Start of DATA SECTION
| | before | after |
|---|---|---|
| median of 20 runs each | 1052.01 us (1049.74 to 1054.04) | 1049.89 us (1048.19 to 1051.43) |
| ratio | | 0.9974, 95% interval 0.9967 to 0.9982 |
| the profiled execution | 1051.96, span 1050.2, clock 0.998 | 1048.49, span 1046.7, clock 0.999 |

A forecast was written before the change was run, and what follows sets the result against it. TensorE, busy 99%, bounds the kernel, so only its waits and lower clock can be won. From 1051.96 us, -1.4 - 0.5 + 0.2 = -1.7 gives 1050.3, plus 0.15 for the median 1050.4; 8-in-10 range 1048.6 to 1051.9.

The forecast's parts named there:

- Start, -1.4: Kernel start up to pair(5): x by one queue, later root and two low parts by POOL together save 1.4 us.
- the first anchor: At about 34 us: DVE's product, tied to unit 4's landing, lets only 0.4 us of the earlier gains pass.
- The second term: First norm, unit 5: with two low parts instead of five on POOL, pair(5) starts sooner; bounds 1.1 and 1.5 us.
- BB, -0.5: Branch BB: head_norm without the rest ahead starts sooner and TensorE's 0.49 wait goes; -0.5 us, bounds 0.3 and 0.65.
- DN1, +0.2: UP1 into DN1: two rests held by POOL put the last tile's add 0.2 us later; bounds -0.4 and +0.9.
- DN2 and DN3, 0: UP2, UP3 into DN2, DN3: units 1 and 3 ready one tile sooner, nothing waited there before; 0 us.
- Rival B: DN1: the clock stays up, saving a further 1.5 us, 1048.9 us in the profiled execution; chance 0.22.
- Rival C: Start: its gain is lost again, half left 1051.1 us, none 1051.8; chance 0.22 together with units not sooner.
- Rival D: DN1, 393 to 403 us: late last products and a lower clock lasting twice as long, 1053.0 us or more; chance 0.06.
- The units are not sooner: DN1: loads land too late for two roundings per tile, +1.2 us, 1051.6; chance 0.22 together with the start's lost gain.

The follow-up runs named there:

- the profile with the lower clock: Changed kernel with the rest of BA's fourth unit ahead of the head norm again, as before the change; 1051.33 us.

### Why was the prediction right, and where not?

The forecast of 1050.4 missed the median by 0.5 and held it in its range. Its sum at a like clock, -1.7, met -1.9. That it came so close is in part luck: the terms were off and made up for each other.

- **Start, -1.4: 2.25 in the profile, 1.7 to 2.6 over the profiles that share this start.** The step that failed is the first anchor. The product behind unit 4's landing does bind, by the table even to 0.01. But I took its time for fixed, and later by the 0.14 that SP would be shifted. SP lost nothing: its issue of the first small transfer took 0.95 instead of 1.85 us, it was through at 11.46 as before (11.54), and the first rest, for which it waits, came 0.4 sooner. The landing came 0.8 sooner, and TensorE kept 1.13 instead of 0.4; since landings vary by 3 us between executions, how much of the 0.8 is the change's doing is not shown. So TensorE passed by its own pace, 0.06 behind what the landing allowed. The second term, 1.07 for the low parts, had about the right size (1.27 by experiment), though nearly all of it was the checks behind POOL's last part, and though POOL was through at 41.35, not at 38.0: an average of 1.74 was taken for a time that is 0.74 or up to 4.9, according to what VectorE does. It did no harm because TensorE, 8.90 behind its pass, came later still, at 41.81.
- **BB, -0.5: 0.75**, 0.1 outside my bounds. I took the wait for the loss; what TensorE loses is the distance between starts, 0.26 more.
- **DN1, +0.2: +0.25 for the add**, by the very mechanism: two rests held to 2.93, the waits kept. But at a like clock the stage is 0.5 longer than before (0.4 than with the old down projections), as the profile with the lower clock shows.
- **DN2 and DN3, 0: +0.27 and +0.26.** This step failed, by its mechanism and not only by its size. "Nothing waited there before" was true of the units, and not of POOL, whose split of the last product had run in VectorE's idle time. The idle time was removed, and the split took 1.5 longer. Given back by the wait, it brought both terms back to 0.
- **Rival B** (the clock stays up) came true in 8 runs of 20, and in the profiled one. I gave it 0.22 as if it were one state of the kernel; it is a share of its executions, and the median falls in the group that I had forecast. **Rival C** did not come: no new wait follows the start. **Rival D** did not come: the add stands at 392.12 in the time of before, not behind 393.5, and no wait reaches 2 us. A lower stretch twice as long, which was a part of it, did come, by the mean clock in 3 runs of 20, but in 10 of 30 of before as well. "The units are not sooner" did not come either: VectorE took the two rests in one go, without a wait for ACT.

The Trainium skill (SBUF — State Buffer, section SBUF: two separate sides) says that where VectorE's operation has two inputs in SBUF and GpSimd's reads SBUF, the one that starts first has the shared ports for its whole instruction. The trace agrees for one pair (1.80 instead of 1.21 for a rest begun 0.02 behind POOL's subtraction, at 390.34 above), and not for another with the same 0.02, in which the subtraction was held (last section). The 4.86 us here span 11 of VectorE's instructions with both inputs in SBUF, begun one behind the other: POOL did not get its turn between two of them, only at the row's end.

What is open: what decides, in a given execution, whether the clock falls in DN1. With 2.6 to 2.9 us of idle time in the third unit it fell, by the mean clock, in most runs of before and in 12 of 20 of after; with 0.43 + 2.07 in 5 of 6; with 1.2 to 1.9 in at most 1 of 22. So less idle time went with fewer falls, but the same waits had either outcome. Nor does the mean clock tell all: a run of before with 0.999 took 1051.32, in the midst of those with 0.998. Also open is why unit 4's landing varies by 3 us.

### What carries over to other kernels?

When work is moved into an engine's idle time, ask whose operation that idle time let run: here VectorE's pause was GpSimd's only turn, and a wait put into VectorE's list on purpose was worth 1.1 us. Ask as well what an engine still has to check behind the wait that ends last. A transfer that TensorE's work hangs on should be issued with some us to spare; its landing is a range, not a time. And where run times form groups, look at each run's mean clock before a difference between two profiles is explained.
End of DATA SECTION
Filter the listing down to the lines holding the word "mechanism", and return those.

- **DN1, +0.2: +0.25 for the add**, by the very mechanism: two rests held to 2.93, the waits kept. But at a like clock the stage is 0.5 longer than before (0.4 than with the old down projections), as the profile with the lower clock shows.
- **DN2 and DN3, 0: +0.27 and +0.26.** This step failed, by its mechanism and not only by its size. "Nothing waited there before" was true of the units, and not of POOL, whose split of the last product had run in VectorE's idle time. The idle time was removed, and the split took 1.5 longer. Given back by the wait, it brought both terms back to 0.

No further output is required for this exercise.